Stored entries
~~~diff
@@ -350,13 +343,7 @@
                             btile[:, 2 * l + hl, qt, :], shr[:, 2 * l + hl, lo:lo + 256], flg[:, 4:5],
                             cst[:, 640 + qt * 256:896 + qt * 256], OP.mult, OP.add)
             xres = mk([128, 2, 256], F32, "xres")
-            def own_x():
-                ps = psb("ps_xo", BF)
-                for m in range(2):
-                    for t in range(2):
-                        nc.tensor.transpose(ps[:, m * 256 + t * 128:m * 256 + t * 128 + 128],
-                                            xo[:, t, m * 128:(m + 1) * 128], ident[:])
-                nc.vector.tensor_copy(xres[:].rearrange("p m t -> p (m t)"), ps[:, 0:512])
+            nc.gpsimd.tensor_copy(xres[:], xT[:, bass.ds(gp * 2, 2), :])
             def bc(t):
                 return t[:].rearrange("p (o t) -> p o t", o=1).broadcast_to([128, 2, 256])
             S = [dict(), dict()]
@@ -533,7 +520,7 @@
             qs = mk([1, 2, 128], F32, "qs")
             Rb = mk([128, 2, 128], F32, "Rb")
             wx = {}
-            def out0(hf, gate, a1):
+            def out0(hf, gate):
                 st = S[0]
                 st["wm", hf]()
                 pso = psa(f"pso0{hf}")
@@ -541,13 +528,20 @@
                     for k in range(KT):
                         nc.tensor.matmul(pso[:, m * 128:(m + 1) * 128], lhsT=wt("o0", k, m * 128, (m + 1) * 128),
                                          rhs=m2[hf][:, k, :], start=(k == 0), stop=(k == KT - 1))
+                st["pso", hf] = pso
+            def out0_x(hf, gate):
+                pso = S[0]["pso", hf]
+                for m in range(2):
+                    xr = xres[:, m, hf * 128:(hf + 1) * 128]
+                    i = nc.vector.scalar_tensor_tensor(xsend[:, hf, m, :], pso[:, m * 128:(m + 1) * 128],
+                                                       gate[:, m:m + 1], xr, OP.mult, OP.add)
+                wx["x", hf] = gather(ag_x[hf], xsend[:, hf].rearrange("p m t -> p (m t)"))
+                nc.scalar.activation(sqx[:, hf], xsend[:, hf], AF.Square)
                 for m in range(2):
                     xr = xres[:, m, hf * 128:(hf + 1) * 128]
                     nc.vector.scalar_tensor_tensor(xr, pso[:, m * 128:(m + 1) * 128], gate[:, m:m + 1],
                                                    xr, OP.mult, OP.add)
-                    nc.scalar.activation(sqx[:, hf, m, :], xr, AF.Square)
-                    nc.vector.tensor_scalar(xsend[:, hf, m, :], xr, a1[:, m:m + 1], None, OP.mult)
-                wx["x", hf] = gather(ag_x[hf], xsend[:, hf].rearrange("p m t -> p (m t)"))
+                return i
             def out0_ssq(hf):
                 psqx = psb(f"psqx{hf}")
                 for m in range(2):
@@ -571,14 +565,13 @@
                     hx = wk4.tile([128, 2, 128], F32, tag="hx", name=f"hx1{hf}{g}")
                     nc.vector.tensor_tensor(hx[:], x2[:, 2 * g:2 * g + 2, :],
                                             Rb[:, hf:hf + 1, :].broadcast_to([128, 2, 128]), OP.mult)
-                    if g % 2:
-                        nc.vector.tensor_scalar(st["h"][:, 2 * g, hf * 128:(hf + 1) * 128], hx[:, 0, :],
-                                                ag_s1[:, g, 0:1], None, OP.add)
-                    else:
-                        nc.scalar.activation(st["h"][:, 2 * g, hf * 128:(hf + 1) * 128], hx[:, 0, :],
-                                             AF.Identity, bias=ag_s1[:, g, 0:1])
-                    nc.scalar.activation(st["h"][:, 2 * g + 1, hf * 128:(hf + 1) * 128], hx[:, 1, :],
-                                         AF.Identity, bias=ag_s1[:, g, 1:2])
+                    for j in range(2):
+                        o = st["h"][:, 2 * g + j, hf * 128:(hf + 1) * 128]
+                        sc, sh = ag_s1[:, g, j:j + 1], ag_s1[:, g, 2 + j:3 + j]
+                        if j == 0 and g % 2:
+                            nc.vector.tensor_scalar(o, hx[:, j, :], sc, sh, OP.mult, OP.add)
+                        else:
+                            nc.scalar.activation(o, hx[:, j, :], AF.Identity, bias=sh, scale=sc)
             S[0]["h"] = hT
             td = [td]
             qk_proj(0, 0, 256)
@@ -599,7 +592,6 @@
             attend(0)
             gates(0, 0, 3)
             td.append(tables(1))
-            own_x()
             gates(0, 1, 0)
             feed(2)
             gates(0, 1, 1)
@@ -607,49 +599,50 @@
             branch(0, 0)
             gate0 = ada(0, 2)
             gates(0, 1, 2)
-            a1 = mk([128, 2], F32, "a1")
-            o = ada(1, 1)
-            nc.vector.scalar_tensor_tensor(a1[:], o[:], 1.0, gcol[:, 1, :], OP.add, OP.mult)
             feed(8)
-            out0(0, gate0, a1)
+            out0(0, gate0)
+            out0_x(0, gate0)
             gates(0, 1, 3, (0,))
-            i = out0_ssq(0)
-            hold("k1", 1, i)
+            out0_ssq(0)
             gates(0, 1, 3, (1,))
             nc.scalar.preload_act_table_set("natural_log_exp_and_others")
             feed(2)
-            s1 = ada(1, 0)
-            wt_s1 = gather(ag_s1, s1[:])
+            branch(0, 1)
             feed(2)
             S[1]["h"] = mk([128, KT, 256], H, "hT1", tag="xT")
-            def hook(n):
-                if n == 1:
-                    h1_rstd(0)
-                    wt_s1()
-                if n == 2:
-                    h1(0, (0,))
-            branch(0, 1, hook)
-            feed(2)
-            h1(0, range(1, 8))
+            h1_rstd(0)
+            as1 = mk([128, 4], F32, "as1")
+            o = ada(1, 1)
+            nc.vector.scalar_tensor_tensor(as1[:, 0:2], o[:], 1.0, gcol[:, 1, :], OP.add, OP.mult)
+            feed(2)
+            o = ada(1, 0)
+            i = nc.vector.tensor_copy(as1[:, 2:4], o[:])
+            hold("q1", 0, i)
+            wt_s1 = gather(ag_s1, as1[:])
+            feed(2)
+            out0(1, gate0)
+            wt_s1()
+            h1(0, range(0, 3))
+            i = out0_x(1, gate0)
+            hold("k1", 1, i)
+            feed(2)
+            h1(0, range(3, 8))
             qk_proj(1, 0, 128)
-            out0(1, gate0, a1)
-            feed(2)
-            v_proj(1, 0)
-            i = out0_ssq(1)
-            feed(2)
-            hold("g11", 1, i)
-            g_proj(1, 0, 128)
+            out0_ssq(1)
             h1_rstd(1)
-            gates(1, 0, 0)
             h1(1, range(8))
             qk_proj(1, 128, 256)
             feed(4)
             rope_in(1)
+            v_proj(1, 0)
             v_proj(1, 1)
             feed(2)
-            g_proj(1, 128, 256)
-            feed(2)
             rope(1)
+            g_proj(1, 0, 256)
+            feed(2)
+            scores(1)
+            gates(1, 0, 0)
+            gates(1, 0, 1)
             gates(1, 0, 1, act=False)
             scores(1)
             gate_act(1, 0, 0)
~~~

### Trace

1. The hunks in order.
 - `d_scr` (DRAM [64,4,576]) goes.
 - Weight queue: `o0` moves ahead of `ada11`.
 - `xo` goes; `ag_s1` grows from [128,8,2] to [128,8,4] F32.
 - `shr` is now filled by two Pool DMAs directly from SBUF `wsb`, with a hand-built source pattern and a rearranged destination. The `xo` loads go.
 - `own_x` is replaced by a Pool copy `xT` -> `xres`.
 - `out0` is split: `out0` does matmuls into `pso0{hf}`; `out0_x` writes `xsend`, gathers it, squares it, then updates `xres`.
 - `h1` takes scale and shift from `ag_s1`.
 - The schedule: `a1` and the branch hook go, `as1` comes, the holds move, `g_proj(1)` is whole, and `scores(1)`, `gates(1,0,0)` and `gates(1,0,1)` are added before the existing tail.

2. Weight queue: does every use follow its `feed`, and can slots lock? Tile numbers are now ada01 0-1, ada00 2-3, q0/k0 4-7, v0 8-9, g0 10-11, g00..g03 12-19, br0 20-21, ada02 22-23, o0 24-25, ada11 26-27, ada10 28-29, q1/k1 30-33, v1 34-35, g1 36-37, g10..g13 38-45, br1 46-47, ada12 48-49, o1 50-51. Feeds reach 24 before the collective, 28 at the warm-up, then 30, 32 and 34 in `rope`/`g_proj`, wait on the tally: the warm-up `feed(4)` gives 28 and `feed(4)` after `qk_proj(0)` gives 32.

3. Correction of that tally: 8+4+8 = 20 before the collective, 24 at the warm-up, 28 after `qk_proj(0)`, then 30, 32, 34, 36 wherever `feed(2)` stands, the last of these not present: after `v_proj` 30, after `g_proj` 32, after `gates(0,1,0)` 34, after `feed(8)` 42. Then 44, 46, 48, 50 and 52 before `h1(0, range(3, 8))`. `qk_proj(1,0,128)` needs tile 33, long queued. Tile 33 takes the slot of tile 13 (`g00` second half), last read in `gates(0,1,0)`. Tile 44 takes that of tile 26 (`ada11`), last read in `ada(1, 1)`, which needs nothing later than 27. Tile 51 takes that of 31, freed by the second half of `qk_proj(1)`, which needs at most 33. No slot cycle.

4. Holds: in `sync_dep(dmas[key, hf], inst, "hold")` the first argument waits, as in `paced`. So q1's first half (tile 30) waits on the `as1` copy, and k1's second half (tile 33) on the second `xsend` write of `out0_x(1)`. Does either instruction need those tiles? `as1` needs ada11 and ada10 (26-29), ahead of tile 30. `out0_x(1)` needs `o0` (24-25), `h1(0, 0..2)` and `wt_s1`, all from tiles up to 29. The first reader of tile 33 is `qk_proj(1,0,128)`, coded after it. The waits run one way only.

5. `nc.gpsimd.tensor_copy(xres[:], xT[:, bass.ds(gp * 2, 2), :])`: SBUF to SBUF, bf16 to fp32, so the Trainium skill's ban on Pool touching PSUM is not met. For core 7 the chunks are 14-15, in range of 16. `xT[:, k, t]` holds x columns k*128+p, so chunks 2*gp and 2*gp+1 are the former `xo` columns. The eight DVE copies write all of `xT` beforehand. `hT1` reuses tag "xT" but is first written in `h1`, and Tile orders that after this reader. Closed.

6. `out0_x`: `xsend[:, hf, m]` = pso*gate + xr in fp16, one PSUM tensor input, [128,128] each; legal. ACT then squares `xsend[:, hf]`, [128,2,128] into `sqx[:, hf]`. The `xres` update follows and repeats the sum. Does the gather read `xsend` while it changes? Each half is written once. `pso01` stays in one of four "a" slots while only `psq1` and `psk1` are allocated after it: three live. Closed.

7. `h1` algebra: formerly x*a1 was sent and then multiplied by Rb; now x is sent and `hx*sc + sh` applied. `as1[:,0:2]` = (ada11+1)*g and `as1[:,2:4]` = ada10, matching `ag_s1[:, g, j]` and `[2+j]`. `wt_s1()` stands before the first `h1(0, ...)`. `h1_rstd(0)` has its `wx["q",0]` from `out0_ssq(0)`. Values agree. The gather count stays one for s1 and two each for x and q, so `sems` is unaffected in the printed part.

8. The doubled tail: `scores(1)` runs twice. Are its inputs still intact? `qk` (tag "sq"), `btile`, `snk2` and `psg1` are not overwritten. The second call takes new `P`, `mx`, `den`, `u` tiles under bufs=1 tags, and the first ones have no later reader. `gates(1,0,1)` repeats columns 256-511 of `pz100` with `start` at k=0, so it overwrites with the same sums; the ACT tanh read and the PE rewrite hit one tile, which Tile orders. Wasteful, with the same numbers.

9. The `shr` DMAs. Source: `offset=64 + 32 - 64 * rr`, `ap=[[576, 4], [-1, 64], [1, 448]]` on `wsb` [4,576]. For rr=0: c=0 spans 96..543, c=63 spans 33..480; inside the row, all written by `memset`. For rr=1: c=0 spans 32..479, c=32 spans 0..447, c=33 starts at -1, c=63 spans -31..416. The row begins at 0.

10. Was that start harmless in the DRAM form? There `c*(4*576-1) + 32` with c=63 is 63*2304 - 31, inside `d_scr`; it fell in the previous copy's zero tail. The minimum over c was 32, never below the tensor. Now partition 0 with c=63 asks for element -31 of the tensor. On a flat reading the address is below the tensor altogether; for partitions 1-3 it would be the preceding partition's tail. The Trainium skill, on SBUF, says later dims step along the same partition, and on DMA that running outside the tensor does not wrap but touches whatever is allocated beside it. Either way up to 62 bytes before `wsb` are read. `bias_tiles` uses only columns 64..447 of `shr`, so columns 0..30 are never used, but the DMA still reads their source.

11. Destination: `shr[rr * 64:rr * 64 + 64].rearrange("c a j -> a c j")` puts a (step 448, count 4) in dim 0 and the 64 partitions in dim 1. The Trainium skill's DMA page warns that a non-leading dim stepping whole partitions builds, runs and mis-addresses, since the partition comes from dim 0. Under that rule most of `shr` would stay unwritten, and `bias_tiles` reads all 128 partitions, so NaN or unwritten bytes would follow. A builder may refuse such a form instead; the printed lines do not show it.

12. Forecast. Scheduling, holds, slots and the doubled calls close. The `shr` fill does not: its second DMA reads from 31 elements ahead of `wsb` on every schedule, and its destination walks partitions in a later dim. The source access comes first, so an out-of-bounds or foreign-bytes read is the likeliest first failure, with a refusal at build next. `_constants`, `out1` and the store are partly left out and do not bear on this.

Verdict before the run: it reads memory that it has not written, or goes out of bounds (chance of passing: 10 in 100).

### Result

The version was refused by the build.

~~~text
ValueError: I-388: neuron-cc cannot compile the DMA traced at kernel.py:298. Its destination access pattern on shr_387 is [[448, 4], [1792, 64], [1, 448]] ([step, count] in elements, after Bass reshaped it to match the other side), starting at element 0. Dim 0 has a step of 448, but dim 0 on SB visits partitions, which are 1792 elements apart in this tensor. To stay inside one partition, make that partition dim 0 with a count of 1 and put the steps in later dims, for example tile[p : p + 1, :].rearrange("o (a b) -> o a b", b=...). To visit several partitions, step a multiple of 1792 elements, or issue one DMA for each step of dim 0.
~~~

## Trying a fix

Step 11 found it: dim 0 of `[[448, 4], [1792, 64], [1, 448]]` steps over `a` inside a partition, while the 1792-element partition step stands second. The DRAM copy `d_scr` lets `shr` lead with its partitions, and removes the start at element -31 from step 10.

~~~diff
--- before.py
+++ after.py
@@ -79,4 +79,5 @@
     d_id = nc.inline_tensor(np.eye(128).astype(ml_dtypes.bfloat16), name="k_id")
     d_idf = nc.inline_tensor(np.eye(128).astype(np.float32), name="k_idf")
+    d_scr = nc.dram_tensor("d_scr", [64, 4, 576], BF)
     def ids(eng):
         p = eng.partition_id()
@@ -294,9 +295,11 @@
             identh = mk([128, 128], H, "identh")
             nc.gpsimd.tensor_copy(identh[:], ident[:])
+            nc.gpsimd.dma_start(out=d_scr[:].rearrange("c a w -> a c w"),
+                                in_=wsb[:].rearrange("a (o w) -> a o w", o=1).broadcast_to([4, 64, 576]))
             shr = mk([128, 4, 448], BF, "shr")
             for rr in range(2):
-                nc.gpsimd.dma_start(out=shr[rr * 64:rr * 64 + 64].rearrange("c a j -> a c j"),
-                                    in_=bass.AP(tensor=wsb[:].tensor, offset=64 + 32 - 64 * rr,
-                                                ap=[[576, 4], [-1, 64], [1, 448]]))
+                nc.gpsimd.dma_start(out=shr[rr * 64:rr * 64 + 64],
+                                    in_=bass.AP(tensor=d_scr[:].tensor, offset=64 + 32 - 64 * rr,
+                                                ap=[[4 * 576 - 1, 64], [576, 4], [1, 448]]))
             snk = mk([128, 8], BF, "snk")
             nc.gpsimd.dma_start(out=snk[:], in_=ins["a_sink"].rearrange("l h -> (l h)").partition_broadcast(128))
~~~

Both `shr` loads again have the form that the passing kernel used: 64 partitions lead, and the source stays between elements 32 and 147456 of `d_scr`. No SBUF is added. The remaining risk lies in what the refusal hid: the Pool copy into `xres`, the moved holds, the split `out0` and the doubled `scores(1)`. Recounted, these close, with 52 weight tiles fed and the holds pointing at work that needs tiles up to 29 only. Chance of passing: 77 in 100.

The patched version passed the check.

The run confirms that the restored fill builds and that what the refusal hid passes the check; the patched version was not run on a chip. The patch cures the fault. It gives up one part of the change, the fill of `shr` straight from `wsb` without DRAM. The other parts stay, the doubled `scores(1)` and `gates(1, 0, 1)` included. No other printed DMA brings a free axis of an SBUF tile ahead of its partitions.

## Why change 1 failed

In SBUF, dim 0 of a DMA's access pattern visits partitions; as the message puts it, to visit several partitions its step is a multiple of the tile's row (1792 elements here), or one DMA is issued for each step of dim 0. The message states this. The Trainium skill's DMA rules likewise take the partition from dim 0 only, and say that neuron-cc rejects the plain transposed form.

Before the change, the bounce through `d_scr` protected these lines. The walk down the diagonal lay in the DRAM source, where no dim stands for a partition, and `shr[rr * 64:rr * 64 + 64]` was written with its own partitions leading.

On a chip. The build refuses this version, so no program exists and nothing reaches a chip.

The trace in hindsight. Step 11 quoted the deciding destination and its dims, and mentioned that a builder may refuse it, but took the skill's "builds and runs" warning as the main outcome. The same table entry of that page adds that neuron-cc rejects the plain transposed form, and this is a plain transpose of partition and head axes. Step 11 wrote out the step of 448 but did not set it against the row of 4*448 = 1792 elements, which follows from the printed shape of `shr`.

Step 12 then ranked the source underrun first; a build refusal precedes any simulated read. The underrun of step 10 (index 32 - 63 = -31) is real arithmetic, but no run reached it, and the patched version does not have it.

--- Exercise instructions ---
Reprint exactly the lines above that start at the one with "the printed part." and end at the one with "10. Was that", keeping both and adding none.

--- Solution to the problem ---
7. `h1` algebra: formerly x*a1 was sent and then multiplied by Rb; now x is sent and `hx*sc + sh` applied. `as1[:,0:2]` = (ada11+1)*g and `as1[:,2:4]` = ada10, matching `ag_s1[:, g, j]` and `[2+j]`. `wt_s1()` stands before the first `h1(0, ...)`. `h1_rstd(0)` has its `wx["q",0]` from `out0_ssq(0)`. Values agree. The gather count stays one for s1 and two each for x and q, so `sems` is unaffected in the printed part.

8. The doubled tail: `scores(1)` runs twice. Are its inputs still intact? `qk` (tag "sq"), `btile`, `snk2` and `psg1` are not overwritten. The second call takes new `P`, `mx`, `den`, `u` tiles under bufs=1 tags, and the first ones have no later reader. `gates(1,0,1)` repeats columns 256-511 of `pz100` with `start` at k=0, so it overwrites with the same sums; the ACT tanh read and the PE rewrite hit one tile, which Tile orders. Wasteful, with the same numbers.

9. The `shr` DMAs. Source: `offset=64 + 32 - 64 * rr`, `ap=[[576, 4], [-1, 64], [1, 448]]` on `wsb` [4,576]. For rr=0: c=0 spans 96..543, c=63 spans 33..480; inside the row, all written by `memset`. For rr=1: c=0 spans 32..479, c=32 spans 0..447, c=33 starts at -1, c=63 spans -31..416. The row begins at 0.

10. Was that start harmless in the DRAM form? There `c*(4*576-1) + 32` with c=63 is 63*2304 - 31, inside `d_scr`; it fell in the previous copy's zero tail. The minimum over c was 32, never below the tensor. Now partition 0 with c=63 asks for element -31 of the tensor. On a flat reading the address is below the tensor altogether; for partitions 1-3 it would be the preceding partition's tail. The Trainium skill, on SBUF, says later dims step along the same partition, and on DMA that running outside the tensor does not wrap but touches whatever is allocated beside it. Either way up to 62 bytes before `wsb` are read. `bias_tiles` uses only columns 64..447 of `shr`, so columns 0..30 are never used, but the DMA still reads their source.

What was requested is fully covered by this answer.